Start of Block
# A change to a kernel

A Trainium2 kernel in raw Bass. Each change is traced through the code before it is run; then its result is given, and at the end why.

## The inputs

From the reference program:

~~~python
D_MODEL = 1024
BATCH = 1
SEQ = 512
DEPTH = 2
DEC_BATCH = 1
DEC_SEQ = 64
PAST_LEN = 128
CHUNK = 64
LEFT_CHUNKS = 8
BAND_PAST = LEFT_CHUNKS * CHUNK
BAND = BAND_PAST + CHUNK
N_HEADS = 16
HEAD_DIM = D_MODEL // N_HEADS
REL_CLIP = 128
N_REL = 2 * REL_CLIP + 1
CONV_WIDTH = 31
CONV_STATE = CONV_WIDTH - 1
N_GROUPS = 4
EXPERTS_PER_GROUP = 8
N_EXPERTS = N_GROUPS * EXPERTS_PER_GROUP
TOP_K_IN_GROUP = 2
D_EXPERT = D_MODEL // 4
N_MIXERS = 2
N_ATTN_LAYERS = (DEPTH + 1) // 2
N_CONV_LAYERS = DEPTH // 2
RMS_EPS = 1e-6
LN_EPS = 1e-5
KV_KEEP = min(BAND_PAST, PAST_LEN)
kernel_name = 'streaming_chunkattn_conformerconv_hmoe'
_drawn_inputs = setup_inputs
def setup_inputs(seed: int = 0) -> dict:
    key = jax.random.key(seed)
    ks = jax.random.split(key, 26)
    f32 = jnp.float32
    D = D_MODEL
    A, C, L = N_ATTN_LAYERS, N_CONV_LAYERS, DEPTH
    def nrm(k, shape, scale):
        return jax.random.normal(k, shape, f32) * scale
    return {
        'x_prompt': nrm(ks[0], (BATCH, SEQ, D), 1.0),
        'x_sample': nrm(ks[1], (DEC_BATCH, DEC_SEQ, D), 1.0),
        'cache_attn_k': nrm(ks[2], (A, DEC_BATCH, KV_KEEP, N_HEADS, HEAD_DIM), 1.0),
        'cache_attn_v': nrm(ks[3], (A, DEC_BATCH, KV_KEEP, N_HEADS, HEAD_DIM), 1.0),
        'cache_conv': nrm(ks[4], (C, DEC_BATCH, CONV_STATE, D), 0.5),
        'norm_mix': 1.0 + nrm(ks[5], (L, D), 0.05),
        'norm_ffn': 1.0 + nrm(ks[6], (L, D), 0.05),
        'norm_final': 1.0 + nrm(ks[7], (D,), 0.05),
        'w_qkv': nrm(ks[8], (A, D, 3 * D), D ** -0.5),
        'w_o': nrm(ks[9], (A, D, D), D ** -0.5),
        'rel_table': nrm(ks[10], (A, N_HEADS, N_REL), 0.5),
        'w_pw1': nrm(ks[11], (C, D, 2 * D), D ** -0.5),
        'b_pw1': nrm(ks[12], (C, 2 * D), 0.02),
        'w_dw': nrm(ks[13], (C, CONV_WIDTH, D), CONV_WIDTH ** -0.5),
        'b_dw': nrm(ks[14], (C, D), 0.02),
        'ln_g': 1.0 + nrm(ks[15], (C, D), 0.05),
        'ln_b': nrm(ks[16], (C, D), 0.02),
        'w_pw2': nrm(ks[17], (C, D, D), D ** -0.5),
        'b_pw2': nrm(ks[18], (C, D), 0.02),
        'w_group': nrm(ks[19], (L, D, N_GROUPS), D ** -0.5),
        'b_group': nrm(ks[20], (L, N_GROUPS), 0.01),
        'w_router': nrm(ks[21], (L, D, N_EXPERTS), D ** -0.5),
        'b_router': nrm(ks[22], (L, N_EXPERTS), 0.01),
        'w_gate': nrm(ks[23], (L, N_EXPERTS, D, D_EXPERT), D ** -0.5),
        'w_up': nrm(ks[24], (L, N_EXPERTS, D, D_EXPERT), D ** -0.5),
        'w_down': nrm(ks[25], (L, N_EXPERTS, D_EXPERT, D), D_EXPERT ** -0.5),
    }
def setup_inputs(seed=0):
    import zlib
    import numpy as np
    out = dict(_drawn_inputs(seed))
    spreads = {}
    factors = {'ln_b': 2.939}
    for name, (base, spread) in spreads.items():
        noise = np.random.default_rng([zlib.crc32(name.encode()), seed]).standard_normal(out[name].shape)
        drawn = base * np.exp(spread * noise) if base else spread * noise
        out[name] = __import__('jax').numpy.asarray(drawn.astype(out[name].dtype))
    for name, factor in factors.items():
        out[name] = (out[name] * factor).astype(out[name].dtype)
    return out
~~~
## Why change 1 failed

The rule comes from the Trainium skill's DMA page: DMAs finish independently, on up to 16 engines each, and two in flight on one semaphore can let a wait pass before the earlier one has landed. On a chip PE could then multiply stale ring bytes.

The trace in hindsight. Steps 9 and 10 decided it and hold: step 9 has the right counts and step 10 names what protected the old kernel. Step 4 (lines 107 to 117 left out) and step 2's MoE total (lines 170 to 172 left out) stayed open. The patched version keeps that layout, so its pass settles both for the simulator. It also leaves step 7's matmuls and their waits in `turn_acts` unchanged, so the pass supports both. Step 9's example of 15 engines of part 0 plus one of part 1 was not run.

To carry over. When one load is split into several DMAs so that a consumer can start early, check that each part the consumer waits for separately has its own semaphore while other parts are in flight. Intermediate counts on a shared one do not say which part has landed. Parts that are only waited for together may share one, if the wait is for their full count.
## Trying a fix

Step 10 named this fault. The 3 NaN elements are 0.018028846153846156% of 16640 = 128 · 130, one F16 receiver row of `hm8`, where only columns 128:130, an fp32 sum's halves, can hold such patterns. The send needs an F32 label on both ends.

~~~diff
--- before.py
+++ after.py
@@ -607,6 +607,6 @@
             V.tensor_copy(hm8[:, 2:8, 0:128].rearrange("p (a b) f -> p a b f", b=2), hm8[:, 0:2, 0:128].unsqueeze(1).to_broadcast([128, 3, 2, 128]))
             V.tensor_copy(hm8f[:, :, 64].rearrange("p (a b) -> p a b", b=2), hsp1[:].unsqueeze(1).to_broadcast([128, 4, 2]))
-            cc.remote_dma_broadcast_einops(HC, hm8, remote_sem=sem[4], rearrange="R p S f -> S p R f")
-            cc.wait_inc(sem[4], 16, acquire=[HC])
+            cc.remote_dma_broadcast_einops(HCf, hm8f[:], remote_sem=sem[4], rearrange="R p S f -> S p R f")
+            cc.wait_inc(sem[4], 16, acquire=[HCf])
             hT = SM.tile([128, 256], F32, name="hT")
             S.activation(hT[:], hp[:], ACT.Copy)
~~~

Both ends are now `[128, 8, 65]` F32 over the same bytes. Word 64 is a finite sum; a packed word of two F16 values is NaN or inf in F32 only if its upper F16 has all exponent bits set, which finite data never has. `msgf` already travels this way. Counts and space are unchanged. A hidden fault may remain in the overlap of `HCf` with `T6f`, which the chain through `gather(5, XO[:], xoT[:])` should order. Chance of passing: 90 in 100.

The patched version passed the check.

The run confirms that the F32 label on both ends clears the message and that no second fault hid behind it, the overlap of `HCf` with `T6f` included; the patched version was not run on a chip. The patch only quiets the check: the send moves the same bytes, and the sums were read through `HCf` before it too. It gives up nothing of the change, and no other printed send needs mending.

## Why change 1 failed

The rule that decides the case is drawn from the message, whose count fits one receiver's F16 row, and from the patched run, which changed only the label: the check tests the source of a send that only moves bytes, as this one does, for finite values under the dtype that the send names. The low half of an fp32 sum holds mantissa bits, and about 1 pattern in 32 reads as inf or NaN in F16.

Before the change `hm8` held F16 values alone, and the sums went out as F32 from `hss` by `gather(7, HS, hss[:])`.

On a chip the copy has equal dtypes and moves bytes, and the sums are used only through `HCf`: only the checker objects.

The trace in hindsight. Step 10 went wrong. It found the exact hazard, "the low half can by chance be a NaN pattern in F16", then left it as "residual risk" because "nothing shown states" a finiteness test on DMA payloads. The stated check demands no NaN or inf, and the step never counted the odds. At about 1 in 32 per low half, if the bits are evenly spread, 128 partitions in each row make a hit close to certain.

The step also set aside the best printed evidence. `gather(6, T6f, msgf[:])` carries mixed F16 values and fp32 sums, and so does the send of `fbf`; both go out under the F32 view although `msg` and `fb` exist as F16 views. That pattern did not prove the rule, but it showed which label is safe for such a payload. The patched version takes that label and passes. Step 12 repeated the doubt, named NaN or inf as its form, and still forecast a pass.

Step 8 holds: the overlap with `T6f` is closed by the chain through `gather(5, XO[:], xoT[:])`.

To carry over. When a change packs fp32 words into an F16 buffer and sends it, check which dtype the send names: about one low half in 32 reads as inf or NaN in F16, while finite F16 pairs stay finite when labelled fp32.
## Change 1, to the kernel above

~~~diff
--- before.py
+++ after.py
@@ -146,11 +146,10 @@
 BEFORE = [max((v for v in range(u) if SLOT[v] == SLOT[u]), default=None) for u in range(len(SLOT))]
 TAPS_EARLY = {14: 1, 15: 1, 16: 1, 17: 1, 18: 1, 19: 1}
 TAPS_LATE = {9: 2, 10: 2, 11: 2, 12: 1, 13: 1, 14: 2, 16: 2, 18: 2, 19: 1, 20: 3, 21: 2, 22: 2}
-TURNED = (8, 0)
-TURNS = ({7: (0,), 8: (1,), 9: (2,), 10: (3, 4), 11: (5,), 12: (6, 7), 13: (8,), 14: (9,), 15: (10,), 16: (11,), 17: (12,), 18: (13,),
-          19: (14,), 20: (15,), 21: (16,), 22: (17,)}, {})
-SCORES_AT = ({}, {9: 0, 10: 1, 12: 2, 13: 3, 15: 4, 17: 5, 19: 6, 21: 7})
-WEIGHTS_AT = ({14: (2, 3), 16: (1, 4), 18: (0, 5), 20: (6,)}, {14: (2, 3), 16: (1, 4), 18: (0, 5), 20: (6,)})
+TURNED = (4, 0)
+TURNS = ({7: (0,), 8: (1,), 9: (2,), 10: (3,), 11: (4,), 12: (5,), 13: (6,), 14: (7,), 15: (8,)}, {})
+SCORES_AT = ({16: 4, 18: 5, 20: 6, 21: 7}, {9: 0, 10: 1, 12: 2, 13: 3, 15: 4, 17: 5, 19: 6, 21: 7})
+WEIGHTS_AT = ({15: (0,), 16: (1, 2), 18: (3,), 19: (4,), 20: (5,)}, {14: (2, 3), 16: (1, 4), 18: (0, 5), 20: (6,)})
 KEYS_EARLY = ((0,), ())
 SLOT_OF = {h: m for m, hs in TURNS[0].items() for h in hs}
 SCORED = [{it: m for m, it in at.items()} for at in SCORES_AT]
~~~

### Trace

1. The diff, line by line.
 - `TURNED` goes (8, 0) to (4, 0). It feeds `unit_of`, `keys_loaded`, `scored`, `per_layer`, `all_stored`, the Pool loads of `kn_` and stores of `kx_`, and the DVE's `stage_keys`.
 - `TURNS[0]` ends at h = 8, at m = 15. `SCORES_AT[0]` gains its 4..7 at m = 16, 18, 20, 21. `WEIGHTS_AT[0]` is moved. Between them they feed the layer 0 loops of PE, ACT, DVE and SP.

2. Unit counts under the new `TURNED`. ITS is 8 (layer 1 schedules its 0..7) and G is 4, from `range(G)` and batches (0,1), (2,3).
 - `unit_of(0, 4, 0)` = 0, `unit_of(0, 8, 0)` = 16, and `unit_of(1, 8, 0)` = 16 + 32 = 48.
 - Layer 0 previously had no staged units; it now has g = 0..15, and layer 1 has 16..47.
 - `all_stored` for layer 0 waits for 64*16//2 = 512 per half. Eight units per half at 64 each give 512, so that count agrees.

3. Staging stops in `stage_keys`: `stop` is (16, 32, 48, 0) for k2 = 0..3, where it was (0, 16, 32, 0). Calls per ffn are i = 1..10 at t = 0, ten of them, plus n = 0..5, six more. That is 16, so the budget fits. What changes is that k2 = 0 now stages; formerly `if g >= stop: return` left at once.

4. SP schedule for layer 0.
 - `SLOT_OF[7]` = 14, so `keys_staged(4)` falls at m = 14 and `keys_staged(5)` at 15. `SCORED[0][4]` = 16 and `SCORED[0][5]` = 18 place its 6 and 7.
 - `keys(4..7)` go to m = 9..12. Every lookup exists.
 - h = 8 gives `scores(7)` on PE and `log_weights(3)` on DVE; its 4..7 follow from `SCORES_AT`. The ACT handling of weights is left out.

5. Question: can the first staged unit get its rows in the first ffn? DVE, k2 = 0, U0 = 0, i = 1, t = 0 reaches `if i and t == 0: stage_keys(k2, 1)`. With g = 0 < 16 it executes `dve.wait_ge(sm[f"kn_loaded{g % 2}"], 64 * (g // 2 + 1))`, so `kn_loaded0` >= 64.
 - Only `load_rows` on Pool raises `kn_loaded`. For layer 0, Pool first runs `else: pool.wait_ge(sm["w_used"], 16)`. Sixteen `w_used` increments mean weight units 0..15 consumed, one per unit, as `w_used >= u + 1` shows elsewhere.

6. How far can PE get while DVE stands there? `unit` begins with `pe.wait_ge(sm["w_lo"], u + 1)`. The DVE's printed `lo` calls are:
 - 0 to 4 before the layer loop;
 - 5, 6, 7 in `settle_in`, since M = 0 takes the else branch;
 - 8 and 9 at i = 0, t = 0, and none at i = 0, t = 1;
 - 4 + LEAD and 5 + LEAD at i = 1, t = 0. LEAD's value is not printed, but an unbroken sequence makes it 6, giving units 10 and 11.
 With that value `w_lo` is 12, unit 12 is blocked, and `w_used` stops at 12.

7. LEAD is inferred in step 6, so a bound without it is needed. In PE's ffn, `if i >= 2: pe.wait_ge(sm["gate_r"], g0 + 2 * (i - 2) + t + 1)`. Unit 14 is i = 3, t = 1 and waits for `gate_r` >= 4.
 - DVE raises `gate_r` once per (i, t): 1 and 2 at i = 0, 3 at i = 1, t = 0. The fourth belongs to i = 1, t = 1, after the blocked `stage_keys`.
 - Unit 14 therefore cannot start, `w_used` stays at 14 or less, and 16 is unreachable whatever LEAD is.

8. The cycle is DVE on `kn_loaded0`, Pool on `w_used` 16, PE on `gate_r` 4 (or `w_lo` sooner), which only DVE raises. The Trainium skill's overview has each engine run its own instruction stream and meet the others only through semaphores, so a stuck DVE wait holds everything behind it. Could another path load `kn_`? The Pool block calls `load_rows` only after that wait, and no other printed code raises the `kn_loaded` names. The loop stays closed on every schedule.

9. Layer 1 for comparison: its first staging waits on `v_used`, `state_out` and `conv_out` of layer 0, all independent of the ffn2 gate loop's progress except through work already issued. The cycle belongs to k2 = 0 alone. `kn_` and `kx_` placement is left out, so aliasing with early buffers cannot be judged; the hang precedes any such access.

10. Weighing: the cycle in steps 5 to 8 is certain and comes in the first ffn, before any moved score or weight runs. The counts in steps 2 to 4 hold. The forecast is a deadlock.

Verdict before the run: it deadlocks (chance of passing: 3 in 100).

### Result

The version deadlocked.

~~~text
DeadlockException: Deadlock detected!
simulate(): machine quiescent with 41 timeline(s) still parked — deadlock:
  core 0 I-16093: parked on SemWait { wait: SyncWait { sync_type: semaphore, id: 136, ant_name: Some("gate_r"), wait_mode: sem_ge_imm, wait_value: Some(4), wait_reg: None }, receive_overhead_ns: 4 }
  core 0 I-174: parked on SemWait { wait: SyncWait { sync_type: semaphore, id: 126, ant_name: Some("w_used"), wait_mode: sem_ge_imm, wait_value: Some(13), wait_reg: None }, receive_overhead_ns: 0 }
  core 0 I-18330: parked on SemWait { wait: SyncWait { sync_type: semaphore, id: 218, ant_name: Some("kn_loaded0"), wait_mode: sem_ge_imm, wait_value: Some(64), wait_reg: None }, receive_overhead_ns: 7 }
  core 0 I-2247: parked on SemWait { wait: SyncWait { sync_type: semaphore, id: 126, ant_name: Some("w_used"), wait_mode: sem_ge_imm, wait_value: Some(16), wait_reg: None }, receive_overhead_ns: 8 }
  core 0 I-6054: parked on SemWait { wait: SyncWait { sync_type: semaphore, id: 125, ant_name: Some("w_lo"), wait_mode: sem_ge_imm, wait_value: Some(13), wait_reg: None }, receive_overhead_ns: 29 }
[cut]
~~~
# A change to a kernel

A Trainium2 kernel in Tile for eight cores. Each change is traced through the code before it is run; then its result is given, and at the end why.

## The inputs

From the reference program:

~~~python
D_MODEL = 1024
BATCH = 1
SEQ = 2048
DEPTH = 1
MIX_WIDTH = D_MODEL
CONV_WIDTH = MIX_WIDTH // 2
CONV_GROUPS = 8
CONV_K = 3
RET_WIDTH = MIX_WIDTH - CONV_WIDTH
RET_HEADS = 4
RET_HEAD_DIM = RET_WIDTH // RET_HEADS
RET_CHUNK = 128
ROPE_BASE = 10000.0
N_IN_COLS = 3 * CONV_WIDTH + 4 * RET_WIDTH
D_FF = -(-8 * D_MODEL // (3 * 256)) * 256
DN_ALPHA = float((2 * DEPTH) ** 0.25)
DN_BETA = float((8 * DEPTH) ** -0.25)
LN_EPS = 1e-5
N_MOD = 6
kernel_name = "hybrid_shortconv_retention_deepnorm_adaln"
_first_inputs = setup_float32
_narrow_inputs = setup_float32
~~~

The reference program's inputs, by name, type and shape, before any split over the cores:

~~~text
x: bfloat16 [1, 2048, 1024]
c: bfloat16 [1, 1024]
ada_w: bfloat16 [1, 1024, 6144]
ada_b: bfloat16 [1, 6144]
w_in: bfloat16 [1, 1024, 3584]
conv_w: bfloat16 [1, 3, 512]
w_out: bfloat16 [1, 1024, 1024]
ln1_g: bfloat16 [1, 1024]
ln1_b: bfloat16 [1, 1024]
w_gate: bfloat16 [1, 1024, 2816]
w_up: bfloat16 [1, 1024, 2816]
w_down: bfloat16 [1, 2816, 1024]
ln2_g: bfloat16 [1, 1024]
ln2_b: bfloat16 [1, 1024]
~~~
End of Block
■ **Work request**:
Starting at the first line of the data above, please restate word for word every line up to and including the one that holds "D_EXPERT = D_MODEL // 4", and add nothing else.

■ **Task result**:
# A change to a kernel

A Trainium2 kernel in raw Bass. Each change is traced through the code before it is run; then its result is given, and at the end why.

## The inputs

From the reference program:

~~~python
D_MODEL = 1024
BATCH = 1
SEQ = 512
DEPTH = 2
DEC_BATCH = 1
DEC_SEQ = 64
PAST_LEN = 128
CHUNK = 64
LEFT_CHUNKS = 8
BAND_PAST = LEFT_CHUNKS * CHUNK
BAND = BAND_PAST + CHUNK
N_HEADS = 16
HEAD_DIM = D_MODEL // N_HEADS
REL_CLIP = 128
N_REL = 2 * REL_CLIP + 1
CONV_WIDTH = 31
CONV_STATE = CONV_WIDTH - 1
N_GROUPS = 4
EXPERTS_PER_GROUP = 8
N_EXPERTS = N_GROUPS * EXPERTS_PER_GROUP
TOP_K_IN_GROUP = 2
D_EXPERT = D_MODEL // 4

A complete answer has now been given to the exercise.